» **Task item**
Please transcribe exactly, and only, the lines of the data below between the line holding "e. ACT and DVE" and the line holding "for q = 0, 1.", inclusive.

---*---

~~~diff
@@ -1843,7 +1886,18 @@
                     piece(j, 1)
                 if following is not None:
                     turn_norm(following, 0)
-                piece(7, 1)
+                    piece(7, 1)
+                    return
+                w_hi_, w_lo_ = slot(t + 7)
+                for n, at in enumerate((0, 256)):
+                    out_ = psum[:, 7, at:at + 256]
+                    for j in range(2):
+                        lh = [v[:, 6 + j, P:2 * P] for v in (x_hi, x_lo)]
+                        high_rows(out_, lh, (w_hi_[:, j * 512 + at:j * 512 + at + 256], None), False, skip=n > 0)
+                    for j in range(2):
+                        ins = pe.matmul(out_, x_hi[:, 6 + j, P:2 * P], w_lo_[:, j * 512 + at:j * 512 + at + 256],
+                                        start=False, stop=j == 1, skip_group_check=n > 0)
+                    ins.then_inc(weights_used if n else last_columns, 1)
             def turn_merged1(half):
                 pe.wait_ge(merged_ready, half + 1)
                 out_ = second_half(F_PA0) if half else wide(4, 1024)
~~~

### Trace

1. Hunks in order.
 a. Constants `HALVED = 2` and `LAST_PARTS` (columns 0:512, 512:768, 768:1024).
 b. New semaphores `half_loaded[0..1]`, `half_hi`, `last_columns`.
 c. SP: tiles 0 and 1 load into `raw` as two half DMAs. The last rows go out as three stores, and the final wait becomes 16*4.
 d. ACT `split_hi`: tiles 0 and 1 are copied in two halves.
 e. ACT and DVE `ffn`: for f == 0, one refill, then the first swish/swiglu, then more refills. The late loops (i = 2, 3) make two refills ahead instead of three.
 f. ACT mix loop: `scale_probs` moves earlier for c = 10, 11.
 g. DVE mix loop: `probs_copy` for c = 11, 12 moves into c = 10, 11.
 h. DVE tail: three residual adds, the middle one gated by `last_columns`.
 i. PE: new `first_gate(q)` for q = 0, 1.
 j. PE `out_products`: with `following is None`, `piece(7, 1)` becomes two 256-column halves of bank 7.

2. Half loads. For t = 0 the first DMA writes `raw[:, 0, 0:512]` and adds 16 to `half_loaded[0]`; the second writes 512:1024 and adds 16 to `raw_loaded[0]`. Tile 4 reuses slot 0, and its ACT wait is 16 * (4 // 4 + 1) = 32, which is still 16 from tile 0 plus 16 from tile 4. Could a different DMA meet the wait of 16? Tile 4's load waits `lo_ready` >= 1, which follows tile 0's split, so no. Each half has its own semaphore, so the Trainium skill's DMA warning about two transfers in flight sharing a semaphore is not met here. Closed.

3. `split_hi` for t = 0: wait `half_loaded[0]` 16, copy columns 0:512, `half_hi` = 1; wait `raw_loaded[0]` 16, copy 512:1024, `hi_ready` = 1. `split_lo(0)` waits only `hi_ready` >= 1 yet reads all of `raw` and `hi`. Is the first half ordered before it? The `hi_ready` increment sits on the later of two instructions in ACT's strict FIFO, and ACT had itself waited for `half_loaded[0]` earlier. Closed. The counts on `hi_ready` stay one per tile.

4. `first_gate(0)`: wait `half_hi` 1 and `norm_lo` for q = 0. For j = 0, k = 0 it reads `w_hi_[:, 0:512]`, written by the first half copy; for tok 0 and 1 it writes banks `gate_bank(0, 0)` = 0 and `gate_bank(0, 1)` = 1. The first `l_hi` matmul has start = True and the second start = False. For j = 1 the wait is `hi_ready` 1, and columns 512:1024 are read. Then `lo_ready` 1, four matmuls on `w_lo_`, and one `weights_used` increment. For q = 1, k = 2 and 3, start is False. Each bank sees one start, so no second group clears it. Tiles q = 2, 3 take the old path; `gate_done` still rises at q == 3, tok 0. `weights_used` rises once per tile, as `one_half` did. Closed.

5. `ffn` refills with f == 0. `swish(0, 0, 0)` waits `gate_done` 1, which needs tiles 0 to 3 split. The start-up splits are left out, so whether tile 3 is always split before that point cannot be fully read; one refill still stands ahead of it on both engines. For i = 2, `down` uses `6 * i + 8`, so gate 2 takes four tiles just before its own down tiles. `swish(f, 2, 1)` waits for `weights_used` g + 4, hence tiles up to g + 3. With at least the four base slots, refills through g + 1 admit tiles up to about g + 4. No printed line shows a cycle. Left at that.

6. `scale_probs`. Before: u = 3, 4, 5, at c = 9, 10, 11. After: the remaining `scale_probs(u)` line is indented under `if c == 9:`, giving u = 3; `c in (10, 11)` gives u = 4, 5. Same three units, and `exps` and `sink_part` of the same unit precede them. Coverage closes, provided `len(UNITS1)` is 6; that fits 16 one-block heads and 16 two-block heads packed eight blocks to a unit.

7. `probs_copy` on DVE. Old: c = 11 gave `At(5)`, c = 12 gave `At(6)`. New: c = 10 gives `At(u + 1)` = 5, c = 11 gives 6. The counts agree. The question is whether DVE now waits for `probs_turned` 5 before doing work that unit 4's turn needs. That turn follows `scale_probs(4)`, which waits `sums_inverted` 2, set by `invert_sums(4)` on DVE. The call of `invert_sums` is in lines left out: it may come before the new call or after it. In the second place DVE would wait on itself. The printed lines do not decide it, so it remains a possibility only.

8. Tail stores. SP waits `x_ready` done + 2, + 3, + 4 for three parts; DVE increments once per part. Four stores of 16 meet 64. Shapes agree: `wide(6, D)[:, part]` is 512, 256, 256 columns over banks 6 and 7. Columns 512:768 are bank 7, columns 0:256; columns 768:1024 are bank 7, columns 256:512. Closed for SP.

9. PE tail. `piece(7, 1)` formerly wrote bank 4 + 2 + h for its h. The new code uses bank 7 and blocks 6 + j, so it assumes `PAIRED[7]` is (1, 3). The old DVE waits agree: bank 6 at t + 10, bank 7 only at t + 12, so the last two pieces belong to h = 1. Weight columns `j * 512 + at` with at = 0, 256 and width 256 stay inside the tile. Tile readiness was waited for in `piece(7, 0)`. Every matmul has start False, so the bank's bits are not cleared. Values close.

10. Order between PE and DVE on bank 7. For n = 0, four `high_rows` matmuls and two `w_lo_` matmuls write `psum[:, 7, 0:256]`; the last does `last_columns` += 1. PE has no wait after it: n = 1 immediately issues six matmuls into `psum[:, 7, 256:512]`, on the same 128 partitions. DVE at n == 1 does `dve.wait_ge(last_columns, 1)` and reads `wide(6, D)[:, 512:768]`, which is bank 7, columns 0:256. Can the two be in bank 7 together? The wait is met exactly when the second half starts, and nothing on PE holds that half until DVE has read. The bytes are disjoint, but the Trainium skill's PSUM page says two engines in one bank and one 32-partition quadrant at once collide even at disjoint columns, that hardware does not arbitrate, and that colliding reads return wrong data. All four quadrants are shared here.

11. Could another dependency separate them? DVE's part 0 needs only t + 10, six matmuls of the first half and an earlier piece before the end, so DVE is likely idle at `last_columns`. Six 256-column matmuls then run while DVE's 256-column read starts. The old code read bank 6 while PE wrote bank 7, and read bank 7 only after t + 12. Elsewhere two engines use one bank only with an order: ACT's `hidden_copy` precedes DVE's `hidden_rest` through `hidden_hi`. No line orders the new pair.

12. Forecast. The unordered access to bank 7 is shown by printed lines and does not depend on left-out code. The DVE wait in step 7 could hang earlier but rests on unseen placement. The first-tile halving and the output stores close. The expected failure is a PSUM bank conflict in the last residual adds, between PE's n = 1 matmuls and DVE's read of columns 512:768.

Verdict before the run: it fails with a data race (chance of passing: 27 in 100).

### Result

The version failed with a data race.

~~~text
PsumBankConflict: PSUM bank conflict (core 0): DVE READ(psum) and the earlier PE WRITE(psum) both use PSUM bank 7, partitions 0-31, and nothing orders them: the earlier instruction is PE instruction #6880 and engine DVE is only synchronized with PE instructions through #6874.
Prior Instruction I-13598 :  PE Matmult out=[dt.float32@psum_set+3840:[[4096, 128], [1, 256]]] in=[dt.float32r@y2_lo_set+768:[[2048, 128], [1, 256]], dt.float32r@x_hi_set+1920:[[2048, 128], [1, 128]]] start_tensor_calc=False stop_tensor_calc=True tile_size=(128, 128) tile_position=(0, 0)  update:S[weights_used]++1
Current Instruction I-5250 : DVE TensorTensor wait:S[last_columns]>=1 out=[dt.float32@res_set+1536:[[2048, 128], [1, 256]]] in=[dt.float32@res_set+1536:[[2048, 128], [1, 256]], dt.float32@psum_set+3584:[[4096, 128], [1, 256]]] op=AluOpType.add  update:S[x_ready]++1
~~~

---*---

» **Answer for the task**
 e. ACT and DVE `ffn`: for f == 0, one refill, then the first swish/swiglu, then more refills. The late loops (i = 2, 3) make two refills ahead instead of three.
 f. ACT mix loop: `scale_probs` moves earlier for c = 10, 11.
 g. DVE mix loop: `probs_copy` for c = 11, 12 moves into c = 10, 11.
 h. DVE tail: three residual adds, the middle one gated by `last_columns`.
 i. PE: new `first_gate(q)` for q = 0, 1.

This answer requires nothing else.